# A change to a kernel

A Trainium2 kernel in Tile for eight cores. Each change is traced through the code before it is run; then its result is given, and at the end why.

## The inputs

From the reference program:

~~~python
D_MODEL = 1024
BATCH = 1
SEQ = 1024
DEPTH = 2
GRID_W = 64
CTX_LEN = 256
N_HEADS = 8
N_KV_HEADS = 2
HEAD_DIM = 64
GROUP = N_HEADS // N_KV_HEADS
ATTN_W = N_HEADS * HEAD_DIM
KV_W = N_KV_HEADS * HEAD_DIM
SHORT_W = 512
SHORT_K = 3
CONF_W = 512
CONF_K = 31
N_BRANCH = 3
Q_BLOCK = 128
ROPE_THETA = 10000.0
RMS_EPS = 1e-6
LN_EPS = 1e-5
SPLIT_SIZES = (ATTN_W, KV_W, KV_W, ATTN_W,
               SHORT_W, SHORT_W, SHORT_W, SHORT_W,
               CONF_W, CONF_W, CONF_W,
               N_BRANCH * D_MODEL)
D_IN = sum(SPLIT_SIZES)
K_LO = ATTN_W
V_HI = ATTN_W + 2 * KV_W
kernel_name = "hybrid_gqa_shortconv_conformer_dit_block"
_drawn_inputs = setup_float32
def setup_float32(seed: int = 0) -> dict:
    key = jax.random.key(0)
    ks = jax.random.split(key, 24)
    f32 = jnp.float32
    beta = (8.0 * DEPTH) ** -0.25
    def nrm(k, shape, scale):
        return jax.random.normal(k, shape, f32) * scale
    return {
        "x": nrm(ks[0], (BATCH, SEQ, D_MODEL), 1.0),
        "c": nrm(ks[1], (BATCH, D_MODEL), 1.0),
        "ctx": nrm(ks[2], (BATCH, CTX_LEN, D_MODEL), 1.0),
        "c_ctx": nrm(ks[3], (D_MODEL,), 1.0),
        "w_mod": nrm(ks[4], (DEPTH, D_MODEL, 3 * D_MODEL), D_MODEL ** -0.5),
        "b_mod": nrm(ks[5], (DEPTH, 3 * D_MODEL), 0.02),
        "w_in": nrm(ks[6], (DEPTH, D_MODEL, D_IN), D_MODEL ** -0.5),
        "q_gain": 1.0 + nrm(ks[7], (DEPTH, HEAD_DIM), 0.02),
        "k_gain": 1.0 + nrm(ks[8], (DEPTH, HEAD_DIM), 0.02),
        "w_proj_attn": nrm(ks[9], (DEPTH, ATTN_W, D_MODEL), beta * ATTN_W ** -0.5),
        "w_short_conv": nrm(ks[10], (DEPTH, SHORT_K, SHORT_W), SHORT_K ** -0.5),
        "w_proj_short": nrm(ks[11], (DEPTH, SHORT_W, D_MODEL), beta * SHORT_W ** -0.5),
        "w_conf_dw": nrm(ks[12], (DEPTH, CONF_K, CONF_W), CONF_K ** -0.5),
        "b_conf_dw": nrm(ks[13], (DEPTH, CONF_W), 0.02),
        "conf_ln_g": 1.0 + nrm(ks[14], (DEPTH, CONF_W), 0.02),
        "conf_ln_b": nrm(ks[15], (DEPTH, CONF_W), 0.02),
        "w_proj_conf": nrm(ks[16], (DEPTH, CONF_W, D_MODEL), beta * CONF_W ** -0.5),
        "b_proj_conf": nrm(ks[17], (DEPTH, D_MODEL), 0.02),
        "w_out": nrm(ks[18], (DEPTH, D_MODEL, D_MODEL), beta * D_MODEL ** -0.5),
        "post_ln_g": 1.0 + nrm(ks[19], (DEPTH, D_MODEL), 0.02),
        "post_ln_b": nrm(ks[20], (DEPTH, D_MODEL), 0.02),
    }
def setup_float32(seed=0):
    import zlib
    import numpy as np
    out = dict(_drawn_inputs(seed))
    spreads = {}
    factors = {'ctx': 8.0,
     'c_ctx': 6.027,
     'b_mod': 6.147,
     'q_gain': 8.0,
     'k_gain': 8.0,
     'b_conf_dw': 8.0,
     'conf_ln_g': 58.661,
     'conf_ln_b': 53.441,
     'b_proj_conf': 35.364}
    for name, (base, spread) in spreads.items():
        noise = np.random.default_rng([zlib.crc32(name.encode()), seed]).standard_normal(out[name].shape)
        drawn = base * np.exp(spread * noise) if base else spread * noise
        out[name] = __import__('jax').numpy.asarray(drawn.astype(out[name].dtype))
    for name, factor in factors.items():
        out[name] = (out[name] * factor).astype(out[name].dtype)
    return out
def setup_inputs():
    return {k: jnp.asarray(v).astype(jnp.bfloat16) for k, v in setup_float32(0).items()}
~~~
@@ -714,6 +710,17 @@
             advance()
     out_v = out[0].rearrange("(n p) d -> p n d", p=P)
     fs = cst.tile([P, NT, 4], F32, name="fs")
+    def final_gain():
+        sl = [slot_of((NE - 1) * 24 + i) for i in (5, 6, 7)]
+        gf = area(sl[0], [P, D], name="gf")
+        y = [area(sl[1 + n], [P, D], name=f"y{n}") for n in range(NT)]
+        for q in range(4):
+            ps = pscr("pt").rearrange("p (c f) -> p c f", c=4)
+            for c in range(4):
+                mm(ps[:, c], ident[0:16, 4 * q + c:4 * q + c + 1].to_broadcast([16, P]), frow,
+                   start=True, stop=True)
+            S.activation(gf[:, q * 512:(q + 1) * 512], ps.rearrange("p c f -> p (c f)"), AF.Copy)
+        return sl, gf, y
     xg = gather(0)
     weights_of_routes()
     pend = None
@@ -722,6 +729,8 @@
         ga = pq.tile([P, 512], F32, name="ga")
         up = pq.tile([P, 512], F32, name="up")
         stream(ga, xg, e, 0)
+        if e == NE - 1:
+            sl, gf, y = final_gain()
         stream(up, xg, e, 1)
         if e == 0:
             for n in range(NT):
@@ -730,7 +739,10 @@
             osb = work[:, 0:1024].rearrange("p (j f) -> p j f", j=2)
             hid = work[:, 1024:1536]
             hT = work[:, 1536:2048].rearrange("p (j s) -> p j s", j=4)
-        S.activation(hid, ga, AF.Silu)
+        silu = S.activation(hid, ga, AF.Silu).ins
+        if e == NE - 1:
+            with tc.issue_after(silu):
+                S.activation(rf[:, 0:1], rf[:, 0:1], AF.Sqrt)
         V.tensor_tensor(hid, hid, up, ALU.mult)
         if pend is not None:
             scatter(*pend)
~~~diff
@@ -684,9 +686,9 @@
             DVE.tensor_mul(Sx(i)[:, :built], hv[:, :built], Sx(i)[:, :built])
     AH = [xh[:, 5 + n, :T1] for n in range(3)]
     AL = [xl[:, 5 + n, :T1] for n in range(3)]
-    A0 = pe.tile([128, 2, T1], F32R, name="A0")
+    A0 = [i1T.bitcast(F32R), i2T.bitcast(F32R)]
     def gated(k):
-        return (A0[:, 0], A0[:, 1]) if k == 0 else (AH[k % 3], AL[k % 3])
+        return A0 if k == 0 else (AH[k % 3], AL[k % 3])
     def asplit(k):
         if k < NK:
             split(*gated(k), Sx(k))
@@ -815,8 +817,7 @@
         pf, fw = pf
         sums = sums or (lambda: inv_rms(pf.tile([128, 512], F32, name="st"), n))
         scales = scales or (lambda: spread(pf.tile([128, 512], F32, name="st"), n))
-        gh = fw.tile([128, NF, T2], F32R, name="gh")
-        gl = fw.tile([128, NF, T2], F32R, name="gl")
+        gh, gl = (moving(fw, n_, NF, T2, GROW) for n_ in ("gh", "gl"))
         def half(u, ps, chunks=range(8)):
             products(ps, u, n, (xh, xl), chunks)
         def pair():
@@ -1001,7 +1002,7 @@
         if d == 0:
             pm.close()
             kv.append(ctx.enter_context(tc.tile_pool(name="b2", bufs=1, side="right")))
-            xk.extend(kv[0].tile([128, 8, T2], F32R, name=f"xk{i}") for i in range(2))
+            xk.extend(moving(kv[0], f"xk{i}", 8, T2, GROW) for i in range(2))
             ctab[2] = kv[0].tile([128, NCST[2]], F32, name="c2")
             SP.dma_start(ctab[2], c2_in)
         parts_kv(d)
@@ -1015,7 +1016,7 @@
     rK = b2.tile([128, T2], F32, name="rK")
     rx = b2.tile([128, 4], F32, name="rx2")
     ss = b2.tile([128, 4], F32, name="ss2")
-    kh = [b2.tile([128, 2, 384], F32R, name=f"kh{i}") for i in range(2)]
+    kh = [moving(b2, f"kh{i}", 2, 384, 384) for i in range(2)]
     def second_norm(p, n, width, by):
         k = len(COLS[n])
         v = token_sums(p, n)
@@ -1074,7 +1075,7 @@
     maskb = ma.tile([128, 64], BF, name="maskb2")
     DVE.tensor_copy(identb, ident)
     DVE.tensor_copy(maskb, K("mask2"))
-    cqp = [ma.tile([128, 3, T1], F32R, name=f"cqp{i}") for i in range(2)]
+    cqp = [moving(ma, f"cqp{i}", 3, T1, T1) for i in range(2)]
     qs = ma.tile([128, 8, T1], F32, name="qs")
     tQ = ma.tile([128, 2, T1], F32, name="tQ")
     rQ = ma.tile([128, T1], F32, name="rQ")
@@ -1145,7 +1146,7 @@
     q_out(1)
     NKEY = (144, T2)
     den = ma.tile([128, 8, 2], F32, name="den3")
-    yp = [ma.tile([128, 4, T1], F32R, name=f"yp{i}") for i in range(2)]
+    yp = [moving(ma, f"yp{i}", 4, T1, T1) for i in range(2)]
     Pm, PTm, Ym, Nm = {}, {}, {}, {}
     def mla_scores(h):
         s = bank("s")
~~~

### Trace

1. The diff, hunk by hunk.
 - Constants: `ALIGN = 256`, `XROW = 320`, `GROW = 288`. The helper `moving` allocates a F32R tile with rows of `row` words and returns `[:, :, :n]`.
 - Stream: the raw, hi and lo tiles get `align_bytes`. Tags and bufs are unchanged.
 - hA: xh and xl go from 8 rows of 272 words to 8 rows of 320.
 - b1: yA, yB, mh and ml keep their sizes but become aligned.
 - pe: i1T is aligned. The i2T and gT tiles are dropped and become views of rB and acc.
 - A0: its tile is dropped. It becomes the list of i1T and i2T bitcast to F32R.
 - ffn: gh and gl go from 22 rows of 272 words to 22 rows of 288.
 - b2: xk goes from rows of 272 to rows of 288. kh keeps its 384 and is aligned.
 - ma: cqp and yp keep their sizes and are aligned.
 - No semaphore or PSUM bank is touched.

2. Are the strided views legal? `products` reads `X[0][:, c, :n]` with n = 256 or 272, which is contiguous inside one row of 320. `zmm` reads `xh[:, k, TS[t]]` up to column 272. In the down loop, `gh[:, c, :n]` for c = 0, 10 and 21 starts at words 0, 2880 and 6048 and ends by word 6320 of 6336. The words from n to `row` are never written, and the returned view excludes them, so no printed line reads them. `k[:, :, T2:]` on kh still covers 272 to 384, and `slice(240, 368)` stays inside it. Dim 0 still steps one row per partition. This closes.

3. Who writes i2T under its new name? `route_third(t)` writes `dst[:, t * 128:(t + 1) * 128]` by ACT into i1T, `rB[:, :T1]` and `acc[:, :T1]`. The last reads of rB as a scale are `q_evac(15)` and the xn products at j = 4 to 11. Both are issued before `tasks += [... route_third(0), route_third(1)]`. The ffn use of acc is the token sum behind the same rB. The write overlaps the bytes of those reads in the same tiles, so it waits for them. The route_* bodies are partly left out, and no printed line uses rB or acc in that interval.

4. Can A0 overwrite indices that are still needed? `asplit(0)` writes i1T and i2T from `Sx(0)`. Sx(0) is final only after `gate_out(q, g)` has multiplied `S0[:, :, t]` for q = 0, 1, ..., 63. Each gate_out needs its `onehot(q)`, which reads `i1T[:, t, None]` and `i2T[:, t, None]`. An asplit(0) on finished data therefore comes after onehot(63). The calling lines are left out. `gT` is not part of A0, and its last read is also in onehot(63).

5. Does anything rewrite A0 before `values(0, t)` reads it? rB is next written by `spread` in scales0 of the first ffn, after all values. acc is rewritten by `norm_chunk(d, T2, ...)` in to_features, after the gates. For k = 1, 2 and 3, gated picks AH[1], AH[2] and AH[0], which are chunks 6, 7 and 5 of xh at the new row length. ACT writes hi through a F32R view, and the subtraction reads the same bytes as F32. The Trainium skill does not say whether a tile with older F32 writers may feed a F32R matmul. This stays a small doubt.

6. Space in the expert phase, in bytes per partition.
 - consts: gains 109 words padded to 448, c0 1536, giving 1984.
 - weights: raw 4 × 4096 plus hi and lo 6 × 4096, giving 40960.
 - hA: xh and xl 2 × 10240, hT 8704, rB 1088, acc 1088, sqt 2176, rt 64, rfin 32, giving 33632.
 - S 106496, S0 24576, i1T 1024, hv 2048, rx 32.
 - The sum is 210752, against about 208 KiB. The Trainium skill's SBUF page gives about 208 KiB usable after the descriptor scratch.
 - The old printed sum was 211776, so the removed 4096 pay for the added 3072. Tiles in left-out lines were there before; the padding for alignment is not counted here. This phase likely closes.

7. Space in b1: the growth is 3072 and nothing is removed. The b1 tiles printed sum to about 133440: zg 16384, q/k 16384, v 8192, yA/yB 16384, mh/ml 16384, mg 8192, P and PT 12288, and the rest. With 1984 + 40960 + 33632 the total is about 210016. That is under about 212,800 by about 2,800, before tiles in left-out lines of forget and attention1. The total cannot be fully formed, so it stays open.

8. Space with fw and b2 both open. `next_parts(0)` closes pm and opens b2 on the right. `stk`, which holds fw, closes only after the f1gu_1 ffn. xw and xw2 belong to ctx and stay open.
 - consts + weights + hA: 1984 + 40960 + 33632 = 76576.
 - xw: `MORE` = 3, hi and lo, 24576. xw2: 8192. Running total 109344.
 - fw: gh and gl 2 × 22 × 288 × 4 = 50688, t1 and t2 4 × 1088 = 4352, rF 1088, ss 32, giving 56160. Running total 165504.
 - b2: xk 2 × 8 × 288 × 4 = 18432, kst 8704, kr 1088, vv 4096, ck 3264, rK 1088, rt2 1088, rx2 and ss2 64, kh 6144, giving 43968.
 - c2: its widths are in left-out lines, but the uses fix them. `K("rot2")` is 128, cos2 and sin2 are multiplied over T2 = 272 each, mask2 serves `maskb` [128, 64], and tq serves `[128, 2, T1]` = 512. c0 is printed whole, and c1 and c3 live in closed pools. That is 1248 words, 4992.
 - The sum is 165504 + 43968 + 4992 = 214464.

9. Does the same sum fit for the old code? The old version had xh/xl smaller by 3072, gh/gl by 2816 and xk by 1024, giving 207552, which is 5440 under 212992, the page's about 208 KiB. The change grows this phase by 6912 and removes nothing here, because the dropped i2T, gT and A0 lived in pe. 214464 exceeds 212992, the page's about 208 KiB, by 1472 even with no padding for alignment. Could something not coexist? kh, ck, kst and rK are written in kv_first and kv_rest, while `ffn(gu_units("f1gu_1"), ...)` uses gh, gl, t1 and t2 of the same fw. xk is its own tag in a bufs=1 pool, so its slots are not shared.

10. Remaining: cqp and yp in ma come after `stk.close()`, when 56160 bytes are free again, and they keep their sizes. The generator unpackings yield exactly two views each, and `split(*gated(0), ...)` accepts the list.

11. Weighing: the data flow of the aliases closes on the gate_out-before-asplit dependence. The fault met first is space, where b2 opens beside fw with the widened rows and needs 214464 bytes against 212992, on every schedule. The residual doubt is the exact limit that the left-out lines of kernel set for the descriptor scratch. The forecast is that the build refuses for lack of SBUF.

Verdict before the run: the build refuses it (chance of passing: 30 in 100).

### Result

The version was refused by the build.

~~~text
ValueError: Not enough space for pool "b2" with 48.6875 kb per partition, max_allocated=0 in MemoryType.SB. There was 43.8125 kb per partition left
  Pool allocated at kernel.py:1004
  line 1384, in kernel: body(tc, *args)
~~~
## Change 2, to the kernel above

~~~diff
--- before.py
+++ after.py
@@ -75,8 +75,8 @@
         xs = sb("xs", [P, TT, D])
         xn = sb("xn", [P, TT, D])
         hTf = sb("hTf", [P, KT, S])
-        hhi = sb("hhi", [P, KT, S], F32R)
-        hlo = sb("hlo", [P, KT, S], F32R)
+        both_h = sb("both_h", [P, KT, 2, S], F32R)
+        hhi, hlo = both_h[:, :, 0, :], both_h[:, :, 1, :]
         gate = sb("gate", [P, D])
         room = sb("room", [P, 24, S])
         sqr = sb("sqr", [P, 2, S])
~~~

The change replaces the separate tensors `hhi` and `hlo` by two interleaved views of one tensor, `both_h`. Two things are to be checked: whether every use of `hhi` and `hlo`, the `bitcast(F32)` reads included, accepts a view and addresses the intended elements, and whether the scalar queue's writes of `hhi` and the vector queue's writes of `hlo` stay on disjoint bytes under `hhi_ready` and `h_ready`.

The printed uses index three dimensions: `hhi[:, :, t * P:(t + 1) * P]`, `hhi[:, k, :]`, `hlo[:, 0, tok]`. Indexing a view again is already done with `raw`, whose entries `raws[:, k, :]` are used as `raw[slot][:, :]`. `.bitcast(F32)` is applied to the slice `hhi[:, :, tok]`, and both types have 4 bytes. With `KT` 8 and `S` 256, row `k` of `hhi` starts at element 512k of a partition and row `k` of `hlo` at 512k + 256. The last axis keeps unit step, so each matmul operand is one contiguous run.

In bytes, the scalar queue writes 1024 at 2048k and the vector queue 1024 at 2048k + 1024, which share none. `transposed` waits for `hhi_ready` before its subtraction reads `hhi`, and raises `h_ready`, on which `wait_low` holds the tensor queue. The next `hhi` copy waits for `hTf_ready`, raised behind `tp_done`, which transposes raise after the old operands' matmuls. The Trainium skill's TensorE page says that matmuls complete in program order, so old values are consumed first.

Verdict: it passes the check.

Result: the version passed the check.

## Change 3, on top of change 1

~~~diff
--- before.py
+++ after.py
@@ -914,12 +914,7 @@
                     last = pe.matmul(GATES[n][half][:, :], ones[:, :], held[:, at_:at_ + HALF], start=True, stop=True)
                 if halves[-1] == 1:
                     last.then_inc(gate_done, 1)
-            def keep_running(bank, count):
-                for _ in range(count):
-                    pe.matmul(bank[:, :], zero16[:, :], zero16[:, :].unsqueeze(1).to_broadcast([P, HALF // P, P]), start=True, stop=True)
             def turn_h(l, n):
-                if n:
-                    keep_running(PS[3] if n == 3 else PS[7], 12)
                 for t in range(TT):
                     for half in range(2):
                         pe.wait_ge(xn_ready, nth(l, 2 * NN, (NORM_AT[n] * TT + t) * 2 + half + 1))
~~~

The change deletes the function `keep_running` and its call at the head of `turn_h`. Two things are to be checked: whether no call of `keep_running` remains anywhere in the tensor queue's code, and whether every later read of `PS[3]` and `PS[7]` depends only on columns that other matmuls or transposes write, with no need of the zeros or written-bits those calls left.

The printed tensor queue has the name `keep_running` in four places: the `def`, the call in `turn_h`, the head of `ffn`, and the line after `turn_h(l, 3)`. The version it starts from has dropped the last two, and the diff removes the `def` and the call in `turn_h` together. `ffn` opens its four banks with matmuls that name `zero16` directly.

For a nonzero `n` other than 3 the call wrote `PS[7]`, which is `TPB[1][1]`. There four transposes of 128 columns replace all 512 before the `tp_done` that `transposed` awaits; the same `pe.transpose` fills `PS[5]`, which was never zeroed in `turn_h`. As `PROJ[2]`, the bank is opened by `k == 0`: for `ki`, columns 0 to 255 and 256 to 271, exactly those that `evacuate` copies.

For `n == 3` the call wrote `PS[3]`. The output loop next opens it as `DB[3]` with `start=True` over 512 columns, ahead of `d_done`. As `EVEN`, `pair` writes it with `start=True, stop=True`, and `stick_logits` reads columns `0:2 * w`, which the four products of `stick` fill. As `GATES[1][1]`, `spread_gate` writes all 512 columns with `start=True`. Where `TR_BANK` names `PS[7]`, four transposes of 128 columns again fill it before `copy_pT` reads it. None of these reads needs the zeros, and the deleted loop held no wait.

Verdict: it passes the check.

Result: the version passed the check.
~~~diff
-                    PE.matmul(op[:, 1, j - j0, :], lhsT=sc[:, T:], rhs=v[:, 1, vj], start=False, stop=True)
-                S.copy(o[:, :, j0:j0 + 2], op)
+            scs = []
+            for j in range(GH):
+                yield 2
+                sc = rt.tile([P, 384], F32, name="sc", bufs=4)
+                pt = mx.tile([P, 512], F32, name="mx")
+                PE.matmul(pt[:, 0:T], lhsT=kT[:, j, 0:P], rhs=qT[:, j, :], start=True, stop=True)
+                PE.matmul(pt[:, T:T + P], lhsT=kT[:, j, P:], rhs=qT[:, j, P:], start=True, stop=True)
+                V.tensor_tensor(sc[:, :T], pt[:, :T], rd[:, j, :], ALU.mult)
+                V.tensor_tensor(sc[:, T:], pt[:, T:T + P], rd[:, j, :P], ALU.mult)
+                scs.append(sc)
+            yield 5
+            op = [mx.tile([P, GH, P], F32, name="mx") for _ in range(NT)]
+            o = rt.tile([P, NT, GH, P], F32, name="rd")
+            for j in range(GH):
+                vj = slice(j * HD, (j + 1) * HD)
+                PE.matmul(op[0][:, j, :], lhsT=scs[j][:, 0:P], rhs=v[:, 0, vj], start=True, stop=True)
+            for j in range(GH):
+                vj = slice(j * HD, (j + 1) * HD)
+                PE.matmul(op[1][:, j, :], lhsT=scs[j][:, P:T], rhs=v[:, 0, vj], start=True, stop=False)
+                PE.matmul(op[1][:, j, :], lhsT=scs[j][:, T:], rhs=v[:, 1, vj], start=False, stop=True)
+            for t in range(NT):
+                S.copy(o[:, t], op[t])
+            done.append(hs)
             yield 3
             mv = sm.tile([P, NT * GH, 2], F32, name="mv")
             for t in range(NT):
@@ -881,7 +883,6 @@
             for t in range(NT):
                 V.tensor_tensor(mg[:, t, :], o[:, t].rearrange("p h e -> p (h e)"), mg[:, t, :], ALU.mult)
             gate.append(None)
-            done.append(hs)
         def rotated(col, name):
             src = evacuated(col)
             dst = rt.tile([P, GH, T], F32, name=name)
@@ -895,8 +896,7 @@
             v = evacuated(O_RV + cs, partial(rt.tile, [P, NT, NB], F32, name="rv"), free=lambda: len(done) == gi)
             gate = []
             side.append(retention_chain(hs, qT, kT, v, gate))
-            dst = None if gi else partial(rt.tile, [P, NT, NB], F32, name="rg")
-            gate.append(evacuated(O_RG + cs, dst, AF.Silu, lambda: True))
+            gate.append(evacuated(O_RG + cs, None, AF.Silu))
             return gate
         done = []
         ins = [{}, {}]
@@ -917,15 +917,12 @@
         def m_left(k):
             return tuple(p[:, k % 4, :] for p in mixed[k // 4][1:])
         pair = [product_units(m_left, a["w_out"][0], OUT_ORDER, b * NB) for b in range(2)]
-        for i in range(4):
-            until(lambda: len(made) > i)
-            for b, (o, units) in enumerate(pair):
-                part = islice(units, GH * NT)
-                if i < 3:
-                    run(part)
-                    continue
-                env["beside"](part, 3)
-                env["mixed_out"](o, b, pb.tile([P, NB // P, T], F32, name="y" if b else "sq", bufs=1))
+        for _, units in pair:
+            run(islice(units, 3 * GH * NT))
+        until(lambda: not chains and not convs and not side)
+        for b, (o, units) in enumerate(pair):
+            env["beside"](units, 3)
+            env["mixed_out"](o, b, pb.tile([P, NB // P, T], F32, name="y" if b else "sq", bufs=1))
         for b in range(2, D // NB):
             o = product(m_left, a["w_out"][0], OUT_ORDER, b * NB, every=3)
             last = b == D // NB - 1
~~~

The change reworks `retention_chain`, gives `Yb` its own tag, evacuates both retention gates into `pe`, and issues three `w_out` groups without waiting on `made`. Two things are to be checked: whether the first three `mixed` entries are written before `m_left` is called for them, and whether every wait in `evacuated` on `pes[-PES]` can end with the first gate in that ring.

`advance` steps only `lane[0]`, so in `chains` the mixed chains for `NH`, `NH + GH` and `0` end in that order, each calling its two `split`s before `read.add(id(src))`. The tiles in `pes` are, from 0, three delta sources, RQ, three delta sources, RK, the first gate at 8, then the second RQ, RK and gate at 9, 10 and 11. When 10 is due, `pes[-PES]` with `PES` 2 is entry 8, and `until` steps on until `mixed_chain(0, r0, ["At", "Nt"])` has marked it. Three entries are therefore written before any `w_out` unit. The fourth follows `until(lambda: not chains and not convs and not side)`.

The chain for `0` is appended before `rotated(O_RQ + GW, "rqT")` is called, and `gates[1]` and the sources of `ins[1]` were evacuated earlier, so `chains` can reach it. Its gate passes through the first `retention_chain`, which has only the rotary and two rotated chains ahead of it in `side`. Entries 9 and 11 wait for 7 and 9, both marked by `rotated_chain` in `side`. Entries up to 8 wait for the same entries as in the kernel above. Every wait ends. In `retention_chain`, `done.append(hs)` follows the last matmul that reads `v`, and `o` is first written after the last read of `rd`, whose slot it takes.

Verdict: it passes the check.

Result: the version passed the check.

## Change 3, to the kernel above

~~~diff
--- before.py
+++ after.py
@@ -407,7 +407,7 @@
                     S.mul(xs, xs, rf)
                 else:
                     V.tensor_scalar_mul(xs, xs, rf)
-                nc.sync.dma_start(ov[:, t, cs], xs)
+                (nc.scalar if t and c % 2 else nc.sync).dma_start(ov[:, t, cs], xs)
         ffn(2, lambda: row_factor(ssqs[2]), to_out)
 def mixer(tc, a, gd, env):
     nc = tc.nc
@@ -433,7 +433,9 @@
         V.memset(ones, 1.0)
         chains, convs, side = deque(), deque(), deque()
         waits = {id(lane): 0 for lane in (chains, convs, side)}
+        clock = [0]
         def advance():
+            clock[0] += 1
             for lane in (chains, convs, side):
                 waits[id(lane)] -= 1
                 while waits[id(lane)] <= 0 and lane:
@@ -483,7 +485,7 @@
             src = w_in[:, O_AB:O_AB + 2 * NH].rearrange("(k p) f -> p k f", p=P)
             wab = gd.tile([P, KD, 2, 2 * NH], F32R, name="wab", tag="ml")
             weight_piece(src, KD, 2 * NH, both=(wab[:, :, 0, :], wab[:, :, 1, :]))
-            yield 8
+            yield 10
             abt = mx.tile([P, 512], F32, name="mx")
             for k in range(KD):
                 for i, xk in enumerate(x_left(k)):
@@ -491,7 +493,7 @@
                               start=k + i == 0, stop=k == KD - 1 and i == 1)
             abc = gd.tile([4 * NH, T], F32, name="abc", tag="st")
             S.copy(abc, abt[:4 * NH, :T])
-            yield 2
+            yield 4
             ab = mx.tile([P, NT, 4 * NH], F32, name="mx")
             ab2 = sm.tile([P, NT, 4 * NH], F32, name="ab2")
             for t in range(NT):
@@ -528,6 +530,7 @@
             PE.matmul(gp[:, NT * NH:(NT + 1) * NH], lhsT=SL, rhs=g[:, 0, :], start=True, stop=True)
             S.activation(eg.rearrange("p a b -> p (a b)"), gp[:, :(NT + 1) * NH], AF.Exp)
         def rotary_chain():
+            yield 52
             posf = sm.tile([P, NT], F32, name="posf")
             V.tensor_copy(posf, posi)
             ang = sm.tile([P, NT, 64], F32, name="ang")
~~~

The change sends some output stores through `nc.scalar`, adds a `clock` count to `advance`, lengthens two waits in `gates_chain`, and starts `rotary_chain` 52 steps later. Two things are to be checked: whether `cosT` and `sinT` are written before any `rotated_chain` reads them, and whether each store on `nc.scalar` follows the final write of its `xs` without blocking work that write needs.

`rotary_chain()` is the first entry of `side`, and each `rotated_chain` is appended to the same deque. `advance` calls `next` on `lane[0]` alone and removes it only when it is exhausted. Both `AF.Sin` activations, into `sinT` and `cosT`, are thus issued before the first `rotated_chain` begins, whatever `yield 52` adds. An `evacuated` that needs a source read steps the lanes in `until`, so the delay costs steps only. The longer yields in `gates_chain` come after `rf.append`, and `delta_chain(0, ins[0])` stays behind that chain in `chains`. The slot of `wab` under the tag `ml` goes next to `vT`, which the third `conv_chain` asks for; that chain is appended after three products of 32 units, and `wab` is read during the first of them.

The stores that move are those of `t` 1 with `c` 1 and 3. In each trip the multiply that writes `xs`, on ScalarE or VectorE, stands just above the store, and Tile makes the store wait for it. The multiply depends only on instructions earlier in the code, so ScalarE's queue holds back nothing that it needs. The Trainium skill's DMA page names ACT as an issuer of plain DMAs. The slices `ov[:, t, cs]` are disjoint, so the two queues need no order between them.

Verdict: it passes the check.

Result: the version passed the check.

- - -

What is required -> The lines to report are those in the material above that contain the word "aligned"; copy every one of them.

Your solution ->
 - b1: yA, yB, mh and ml keep their sizes but become aligned.
 - pe: i1T is aligned. The i2T and gT tiles are dropped and become views of rB and acc.
 - b2: xk goes from rows of 272 to rows of 288. kh keeps its 384 and is aligned.
 - ma: cqp and yp keep their sizes and are aligned.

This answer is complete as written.